Reproduce only the stretch of entries below that begins at the first line and ends at the line holding "SSD_GROUPS = 2".
-- RECORDS PROVIDED follows --
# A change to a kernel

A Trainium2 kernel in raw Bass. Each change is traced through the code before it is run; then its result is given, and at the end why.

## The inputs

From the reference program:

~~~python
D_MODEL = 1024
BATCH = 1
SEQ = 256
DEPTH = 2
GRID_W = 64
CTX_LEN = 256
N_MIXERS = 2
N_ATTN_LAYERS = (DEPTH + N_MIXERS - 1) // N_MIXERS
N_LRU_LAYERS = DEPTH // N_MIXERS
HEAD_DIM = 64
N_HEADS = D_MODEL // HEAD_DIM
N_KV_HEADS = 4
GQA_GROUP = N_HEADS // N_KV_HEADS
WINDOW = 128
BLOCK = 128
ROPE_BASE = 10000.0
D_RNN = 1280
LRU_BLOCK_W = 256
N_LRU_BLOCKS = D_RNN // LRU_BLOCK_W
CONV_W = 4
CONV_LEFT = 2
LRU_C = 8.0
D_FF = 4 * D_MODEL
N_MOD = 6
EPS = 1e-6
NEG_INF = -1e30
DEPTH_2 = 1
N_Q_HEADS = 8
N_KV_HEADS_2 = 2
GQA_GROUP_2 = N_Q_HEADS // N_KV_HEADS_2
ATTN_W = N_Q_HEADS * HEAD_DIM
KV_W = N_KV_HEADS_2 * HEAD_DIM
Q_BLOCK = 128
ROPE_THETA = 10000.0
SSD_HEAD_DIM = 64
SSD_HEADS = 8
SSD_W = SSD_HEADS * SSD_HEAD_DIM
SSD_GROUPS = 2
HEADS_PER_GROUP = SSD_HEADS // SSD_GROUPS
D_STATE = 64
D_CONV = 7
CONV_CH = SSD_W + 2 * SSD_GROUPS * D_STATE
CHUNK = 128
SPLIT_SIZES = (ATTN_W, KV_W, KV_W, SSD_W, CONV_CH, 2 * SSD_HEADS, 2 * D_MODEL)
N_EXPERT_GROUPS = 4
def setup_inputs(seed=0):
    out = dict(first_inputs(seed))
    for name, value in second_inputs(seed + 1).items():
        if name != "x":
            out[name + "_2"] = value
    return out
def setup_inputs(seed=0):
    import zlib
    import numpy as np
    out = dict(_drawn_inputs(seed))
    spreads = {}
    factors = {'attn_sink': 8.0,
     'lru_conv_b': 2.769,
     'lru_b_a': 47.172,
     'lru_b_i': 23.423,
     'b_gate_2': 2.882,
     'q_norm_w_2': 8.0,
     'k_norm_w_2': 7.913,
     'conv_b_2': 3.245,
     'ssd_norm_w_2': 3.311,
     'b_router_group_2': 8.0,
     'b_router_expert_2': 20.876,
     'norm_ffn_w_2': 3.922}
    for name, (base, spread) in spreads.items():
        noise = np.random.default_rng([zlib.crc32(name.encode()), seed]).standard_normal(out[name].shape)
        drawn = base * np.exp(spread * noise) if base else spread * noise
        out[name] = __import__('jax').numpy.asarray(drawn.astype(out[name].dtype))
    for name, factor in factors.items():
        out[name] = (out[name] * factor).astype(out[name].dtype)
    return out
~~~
-- RECORDS PROVIDED concluded --
● TASK OUTPUT:
# A change to a kernel

A Trainium2 kernel in raw Bass. Each change is traced through the code before it is run; then its result is given, and at the end why.

## The inputs

From the reference program:

~~~python
D_MODEL = 1024
BATCH = 1
SEQ = 256
DEPTH = 2
GRID_W = 64
CTX_LEN = 256
N_MIXERS = 2
N_ATTN_LAYERS = (DEPTH + N_MIXERS - 1) // N_MIXERS
N_LRU_LAYERS = DEPTH // N_MIXERS
HEAD_DIM = 64
N_HEADS = D_MODEL // HEAD_DIM
N_KV_HEADS = 4
GQA_GROUP = N_HEADS // N_KV_HEADS
WINDOW = 128
BLOCK = 128
ROPE_BASE = 10000.0
D_RNN = 1280
LRU_BLOCK_W = 256
N_LRU_BLOCKS = D_RNN // LRU_BLOCK_W
CONV_W = 4
CONV_LEFT = 2
LRU_C = 8.0
D_FF = 4 * D_MODEL
N_MOD = 6
EPS = 1e-6
NEG_INF = -1e30
DEPTH_2 = 1
N_Q_HEADS = 8
N_KV_HEADS_2 = 2
GQA_GROUP_2 = N_Q_HEADS // N_KV_HEADS_2
ATTN_W = N_Q_HEADS * HEAD_DIM
KV_W = N_KV_HEADS_2 * HEAD_DIM
Q_BLOCK = 128
ROPE_THETA = 10000.0
SSD_HEAD_DIM = 64
SSD_HEADS = 8
SSD_W = SSD_HEADS * SSD_HEAD_DIM
SSD_GROUPS = 2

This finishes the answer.